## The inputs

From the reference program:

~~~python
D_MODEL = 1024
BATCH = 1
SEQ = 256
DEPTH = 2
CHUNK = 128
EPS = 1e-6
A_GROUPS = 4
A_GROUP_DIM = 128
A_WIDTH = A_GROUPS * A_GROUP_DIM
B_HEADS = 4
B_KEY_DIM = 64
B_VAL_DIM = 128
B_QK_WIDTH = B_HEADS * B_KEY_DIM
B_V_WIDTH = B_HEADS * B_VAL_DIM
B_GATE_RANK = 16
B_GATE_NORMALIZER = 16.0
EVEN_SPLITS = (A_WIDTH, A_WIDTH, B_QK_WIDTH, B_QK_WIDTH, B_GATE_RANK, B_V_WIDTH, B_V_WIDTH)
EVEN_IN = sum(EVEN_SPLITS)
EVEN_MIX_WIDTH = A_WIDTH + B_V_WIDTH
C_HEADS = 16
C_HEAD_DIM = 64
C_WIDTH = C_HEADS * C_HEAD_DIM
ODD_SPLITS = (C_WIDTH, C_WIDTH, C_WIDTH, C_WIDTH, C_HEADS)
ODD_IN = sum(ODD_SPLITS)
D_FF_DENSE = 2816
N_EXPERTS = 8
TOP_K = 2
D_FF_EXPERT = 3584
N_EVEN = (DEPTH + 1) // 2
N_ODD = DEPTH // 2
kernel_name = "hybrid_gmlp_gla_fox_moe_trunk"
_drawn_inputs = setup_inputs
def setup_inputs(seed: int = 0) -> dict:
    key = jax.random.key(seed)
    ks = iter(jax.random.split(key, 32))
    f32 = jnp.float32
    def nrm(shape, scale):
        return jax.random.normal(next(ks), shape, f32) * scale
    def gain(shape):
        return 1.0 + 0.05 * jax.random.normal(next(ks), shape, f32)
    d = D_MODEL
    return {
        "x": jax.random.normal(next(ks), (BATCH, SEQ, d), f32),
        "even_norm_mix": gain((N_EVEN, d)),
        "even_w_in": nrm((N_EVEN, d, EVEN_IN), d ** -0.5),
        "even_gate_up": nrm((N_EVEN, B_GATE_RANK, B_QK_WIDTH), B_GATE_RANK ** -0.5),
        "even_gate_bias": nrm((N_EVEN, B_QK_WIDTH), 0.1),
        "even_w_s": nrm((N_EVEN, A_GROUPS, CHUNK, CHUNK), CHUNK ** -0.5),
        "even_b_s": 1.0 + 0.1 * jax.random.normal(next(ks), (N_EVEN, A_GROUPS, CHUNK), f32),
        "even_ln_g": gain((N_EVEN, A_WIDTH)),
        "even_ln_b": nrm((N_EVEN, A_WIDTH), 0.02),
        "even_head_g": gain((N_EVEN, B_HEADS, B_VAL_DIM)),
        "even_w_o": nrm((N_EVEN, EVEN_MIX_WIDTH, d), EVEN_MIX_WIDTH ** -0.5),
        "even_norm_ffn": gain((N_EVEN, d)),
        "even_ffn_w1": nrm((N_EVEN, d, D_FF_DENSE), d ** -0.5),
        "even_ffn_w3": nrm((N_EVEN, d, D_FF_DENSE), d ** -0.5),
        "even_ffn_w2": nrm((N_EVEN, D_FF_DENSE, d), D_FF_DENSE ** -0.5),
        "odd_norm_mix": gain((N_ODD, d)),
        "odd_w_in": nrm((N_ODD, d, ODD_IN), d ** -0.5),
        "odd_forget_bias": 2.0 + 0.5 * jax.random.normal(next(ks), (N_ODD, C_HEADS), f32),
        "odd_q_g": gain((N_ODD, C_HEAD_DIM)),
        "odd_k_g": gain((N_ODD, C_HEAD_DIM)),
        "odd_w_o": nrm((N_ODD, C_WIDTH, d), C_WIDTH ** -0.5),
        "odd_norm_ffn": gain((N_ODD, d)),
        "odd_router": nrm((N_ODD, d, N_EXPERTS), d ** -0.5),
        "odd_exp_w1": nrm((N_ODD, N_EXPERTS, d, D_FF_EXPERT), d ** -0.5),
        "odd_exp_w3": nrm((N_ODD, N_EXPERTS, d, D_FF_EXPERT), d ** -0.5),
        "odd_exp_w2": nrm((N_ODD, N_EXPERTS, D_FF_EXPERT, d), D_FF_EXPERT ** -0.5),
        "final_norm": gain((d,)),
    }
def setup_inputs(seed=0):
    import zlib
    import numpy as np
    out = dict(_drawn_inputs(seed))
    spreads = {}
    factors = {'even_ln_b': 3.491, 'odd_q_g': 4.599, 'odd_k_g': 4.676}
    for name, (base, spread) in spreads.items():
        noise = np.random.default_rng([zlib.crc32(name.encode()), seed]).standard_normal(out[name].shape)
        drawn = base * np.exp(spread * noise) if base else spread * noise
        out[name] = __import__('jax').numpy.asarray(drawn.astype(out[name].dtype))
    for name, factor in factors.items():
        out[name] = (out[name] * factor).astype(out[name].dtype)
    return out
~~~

■ ■ ■ ■ ■

TASK INSTRUCTIONS :: Would you please filter the lines above and copy every one that includes "shape"?

EXPECTED ANSWER ::
    def nrm(shape, scale):
        return jax.random.normal(next(ks), shape, f32) * scale
    def gain(shape):
        return 1.0 + 0.05 * jax.random.normal(next(ks), shape, f32)
        noise = np.random.default_rng([zlib.crc32(name.encode()), seed]).standard_normal(out[name].shape)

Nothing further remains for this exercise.